** Stored records **
※ ※ ※

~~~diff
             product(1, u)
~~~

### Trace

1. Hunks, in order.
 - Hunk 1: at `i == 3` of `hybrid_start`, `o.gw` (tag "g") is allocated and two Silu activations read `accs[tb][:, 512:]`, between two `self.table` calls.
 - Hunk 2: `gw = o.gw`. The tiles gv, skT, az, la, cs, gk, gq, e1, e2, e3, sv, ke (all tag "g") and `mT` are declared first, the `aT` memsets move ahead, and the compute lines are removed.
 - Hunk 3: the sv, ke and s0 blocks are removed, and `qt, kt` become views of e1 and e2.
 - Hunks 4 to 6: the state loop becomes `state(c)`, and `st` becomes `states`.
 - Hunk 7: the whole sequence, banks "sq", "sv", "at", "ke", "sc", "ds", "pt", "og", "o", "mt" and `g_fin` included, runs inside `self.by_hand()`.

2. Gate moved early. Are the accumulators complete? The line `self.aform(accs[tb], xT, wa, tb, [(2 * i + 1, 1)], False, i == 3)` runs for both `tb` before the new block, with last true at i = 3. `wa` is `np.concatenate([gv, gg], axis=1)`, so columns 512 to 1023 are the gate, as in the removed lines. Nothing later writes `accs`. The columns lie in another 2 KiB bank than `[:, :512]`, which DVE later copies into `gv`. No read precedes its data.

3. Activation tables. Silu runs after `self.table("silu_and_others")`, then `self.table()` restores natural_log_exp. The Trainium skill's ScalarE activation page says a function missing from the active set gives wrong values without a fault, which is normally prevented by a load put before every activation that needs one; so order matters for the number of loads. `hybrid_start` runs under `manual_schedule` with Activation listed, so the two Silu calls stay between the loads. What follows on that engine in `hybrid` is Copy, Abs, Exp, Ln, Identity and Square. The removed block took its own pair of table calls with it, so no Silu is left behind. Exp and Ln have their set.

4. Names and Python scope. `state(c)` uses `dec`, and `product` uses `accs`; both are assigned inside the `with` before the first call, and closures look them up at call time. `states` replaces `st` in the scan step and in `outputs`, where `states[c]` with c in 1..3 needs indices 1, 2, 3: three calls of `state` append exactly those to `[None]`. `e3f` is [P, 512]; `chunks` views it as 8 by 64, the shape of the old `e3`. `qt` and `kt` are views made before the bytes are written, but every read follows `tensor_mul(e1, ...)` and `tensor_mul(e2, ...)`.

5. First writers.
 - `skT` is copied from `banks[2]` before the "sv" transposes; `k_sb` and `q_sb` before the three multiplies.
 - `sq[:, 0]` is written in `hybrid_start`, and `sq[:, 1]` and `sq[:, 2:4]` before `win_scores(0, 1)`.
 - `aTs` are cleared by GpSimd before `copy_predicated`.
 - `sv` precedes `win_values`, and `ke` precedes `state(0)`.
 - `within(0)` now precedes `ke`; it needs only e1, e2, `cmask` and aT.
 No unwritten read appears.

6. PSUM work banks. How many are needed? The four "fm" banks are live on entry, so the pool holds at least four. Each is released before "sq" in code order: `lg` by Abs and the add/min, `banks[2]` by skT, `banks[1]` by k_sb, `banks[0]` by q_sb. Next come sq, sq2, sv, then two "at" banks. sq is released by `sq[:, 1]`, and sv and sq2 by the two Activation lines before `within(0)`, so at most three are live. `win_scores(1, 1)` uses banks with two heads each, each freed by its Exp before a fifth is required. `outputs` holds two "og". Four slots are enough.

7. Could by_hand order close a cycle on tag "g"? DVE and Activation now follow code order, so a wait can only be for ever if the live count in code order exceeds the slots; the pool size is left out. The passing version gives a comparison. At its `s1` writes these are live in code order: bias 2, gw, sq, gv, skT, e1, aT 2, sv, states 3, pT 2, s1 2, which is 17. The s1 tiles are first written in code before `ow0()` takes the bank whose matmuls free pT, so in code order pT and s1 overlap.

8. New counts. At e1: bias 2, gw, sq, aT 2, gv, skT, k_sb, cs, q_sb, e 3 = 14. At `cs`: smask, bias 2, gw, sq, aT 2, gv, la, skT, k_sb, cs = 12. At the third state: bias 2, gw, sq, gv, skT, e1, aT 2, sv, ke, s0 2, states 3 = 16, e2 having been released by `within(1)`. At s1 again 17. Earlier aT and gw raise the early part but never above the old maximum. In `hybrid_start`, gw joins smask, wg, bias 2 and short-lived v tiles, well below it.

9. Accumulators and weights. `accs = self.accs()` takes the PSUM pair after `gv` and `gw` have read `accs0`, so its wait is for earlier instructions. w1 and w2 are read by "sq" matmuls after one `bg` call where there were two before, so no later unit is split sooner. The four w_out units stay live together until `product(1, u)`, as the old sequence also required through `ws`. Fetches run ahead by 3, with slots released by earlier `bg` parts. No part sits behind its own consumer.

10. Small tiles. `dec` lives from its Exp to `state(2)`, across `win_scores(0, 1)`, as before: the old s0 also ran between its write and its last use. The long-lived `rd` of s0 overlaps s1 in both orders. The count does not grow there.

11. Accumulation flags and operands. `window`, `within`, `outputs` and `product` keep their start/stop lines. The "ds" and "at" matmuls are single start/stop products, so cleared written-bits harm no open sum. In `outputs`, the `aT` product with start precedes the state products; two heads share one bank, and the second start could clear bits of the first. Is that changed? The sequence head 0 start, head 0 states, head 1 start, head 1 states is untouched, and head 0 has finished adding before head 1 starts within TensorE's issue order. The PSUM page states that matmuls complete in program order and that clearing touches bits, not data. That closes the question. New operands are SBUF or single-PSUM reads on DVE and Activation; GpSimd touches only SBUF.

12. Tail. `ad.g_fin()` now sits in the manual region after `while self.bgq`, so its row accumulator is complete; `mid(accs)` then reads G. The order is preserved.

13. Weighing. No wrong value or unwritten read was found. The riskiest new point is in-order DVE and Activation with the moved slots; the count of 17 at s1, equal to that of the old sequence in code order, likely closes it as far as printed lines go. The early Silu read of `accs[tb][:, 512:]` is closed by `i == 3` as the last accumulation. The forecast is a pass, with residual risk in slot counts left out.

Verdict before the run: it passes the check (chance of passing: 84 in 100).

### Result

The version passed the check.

※ ※ ※

With the line holding "the three multiplies." as the first and the line holding "is written in" as the last, set down that range of the entries above exactly, and nothing else.

** TASK RESPONSE **
 - `skT` is copied from `banks[2]` before the "sv" transposes; `k_sb` and `q_sb` before the three multiplies.
 - `sq[:, 0]` is written in `hybrid_start`, and `sq[:, 1]` and `sq[:, 2:4]` before `win_scores(0, 1)`.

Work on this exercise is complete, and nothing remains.